WHAT TO PRODUCE: Scan the entries for "large". Every line that holds it is to be copied.

Records contained in a dataset:
========

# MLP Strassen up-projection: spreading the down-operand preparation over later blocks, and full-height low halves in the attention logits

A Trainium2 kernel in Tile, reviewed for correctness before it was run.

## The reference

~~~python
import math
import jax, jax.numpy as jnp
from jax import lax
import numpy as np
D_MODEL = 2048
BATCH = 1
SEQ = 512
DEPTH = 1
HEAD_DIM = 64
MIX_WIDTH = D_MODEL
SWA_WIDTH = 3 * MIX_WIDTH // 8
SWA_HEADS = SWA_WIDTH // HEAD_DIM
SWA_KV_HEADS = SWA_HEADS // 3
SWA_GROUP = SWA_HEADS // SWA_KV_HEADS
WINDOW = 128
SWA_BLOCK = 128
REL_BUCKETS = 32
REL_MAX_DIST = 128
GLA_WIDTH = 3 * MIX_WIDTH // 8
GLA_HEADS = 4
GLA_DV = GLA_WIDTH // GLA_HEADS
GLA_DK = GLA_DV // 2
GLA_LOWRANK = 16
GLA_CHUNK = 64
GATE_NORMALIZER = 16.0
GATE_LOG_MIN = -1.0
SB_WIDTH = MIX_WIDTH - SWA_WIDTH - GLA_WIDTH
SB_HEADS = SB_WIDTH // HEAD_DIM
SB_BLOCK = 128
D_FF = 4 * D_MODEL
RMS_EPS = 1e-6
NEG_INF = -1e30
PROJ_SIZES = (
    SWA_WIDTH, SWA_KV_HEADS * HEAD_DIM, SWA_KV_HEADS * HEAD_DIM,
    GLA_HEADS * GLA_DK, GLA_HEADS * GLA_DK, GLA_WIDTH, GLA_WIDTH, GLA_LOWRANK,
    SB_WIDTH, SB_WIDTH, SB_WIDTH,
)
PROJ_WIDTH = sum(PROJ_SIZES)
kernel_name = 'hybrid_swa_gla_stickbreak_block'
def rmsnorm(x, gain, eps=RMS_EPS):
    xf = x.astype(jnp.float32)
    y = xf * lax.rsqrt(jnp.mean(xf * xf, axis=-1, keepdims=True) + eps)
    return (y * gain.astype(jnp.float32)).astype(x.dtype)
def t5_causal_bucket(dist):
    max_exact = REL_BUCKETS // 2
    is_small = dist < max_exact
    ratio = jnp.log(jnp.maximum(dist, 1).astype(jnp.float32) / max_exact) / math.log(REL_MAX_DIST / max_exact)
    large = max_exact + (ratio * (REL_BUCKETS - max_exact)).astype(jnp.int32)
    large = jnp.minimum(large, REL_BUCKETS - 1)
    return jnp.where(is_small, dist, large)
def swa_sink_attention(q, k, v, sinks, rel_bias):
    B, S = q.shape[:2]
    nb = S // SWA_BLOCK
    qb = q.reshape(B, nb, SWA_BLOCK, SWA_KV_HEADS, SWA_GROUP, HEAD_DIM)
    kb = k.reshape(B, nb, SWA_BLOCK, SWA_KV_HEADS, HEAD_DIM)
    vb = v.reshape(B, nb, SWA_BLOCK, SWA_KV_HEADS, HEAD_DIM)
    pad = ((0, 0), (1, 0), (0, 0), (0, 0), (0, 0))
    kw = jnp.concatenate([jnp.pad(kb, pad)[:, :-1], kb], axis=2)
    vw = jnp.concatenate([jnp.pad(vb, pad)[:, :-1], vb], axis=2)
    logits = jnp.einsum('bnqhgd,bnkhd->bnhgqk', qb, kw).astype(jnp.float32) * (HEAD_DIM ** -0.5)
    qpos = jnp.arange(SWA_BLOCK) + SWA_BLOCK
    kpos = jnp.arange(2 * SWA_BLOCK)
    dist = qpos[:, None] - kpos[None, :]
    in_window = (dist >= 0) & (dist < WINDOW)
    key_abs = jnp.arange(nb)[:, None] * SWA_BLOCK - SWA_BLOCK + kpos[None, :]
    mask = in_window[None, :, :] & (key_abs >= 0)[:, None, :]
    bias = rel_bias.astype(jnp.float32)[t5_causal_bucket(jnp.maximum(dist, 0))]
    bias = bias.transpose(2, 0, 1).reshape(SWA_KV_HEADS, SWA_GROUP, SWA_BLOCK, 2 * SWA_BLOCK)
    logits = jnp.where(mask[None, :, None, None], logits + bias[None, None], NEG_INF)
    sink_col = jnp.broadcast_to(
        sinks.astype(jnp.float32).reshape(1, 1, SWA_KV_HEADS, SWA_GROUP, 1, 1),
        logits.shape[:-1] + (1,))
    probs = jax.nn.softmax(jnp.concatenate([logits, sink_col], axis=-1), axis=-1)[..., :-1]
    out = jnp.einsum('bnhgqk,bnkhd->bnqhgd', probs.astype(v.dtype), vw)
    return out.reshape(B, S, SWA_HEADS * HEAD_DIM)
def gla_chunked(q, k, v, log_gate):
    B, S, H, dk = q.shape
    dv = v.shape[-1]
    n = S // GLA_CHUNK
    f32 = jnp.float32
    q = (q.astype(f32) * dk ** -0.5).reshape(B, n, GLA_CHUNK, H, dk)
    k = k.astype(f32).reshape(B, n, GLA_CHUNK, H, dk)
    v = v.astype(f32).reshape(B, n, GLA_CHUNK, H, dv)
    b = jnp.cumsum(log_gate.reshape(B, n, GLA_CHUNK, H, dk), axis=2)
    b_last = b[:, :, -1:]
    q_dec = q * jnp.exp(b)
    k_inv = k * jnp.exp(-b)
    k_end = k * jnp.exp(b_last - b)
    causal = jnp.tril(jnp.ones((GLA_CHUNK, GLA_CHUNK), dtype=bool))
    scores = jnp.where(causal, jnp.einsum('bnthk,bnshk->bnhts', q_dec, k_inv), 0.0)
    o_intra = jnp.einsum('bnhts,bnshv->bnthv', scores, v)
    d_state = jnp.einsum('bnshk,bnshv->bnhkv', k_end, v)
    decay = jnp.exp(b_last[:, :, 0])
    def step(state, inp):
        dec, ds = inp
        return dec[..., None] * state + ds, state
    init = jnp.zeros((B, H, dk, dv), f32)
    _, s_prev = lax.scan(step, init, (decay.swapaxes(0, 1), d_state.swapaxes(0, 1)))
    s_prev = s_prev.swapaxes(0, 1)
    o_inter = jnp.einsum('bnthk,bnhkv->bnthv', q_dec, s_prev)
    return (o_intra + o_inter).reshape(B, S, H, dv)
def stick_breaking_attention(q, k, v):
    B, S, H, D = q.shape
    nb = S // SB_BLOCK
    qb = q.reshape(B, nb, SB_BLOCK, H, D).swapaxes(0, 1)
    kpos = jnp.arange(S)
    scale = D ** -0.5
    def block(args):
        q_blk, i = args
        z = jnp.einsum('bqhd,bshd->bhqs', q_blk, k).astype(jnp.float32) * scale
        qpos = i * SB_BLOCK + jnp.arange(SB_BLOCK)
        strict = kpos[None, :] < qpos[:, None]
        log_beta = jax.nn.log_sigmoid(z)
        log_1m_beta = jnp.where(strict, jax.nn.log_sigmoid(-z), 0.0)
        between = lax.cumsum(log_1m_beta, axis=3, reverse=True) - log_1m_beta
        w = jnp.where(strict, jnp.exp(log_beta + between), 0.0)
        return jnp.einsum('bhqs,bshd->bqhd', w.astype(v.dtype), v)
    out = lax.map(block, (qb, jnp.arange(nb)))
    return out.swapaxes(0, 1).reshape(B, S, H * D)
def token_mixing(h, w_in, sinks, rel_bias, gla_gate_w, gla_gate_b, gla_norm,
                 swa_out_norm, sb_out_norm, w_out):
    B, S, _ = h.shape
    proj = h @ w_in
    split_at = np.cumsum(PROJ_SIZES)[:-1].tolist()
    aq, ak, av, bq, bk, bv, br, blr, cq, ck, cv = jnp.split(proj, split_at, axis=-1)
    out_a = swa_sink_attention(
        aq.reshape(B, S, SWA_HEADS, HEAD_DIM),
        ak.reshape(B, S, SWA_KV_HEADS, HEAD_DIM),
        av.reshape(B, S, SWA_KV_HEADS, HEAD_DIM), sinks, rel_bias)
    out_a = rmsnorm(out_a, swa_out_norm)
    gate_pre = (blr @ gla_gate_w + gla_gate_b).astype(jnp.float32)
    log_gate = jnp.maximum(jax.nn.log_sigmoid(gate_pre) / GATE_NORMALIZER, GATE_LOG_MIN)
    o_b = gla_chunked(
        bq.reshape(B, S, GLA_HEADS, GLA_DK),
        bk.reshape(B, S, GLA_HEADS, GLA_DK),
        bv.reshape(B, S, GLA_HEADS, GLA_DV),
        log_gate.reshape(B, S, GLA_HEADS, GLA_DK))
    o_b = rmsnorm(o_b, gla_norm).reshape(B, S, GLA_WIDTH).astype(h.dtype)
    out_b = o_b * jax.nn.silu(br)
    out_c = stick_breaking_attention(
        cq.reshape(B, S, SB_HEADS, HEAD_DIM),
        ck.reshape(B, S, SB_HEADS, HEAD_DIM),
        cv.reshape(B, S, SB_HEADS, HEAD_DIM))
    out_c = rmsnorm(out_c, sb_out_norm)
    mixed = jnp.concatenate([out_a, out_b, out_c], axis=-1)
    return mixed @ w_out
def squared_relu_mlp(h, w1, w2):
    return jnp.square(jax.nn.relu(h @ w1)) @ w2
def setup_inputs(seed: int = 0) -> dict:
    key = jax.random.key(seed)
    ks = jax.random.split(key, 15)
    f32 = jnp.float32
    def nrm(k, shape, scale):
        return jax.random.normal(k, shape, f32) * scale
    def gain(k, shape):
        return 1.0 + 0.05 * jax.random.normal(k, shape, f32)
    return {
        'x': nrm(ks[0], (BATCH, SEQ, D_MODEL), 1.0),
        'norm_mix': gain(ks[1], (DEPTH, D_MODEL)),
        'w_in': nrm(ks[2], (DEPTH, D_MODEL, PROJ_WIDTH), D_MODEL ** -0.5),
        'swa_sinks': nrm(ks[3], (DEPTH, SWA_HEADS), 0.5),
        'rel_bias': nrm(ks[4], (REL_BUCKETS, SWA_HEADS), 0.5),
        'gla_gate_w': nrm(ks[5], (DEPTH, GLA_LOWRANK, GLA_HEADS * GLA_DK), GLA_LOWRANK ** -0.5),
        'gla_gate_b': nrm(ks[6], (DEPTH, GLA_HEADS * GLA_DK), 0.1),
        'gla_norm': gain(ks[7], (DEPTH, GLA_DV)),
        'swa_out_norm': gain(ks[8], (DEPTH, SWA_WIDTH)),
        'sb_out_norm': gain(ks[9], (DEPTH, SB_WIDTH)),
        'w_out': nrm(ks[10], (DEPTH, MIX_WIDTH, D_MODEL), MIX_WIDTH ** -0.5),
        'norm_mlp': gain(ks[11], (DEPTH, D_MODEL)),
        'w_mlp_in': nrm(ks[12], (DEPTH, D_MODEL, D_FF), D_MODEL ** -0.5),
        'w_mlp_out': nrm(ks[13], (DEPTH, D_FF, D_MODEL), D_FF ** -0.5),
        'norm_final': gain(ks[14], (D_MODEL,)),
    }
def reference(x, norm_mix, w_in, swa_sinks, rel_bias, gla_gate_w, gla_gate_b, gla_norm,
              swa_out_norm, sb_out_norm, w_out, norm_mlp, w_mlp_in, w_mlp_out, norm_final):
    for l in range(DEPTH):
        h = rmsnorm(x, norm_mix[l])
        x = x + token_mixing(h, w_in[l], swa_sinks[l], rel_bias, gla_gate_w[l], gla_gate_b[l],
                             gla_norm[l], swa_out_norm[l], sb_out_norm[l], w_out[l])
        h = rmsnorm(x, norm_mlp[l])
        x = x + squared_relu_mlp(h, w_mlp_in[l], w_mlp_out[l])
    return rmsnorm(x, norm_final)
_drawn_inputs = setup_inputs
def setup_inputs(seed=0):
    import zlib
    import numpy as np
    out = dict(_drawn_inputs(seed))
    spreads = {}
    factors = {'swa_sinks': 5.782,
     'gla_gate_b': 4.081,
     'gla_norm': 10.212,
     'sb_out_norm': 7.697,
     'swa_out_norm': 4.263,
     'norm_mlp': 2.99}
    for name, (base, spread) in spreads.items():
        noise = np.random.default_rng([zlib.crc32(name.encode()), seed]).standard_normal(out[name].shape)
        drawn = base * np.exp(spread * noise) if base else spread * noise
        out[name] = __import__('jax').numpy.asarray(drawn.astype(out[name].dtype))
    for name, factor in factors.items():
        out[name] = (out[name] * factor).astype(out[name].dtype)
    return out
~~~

========

WRITTEN SOLUTION:
    large = max_exact + (ratio * (REL_BUCKETS - max_exact)).astype(jnp.int32)
    large = jnp.minimum(large, REL_BUCKETS - 1)
    return jnp.where(is_small, dist, large)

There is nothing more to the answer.